WHAT IS REQUIRED:
Here the job is to return only the lines of the material, exactly, from the first one to the line with "s = self.rms(self.columns(q_sum), 384)".

*** GIVEN ENTRIES ***

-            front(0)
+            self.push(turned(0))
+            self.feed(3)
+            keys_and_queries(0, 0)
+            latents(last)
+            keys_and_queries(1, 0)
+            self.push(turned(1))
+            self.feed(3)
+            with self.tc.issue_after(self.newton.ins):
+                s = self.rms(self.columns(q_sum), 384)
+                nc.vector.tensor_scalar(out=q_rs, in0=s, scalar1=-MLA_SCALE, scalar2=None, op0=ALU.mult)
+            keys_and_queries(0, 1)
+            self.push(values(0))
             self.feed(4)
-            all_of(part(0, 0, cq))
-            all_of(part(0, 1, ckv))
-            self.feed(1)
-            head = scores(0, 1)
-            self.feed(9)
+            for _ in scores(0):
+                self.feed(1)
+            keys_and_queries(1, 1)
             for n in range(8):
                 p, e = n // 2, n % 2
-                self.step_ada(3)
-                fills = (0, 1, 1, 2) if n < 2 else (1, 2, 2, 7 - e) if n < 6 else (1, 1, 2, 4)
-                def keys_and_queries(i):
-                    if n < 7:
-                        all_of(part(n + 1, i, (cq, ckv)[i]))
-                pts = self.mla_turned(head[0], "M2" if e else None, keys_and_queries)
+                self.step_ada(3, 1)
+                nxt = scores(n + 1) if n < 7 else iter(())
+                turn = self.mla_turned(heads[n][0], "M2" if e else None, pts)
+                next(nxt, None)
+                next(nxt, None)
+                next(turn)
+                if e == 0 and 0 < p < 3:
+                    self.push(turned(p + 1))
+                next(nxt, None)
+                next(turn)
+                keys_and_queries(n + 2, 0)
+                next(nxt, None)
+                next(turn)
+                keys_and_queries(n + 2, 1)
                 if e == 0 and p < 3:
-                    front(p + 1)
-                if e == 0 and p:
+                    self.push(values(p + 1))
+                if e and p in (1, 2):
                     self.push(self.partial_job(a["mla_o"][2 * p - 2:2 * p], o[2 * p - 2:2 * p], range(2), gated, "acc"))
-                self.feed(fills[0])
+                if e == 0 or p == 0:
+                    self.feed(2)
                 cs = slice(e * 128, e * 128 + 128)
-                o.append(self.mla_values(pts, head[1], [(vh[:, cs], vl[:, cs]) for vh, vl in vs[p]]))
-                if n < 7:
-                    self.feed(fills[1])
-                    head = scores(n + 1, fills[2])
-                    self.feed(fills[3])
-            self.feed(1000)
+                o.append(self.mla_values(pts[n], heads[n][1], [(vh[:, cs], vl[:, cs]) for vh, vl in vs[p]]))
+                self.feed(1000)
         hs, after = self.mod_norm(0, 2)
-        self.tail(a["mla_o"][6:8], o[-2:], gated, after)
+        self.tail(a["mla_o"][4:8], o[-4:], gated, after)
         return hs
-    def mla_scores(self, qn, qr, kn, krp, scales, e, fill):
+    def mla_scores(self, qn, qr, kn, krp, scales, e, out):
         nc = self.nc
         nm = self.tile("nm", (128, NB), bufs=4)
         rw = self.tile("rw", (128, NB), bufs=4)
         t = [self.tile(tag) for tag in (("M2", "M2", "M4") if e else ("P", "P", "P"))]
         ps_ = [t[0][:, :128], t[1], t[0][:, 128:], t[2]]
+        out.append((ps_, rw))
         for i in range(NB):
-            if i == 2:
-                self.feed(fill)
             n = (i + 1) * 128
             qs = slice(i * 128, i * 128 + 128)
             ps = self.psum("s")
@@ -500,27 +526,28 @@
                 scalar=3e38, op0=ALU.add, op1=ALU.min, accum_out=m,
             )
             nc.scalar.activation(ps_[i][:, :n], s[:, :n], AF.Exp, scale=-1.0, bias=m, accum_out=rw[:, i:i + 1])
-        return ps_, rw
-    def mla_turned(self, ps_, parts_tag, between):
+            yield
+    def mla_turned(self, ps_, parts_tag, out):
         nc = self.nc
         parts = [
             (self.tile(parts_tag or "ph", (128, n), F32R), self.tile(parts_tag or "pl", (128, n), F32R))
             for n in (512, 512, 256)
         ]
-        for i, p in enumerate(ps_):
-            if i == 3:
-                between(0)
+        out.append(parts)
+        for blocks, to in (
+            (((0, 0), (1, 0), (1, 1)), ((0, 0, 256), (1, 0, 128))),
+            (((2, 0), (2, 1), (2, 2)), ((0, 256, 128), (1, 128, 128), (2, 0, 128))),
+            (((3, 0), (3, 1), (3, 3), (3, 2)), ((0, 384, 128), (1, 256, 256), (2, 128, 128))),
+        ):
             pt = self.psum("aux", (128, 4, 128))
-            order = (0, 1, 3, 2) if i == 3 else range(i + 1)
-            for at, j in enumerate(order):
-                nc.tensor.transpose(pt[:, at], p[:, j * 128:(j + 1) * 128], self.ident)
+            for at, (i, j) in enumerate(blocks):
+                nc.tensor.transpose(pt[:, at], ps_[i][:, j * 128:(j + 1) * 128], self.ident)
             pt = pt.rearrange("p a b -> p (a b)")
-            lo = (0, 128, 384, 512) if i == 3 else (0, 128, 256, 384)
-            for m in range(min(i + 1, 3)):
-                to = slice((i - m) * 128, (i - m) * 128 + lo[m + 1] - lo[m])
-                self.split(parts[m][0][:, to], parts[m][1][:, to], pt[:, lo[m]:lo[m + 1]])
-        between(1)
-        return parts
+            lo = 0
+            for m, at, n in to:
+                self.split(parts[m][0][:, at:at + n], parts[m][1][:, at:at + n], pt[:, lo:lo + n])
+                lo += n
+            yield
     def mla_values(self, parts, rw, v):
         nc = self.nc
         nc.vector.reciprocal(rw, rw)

*** End of GIVEN ENTRIES ***

EXERCISE OUTPUT:
-            front(0)
+            self.push(turned(0))
+            self.feed(3)
+            keys_and_queries(0, 0)
+            latents(last)
+            keys_and_queries(1, 0)
+            self.push(turned(1))
+            self.feed(3)
+            with self.tc.issue_after(self.newton.ins):
+                s = self.rms(self.columns(q_sum), 384)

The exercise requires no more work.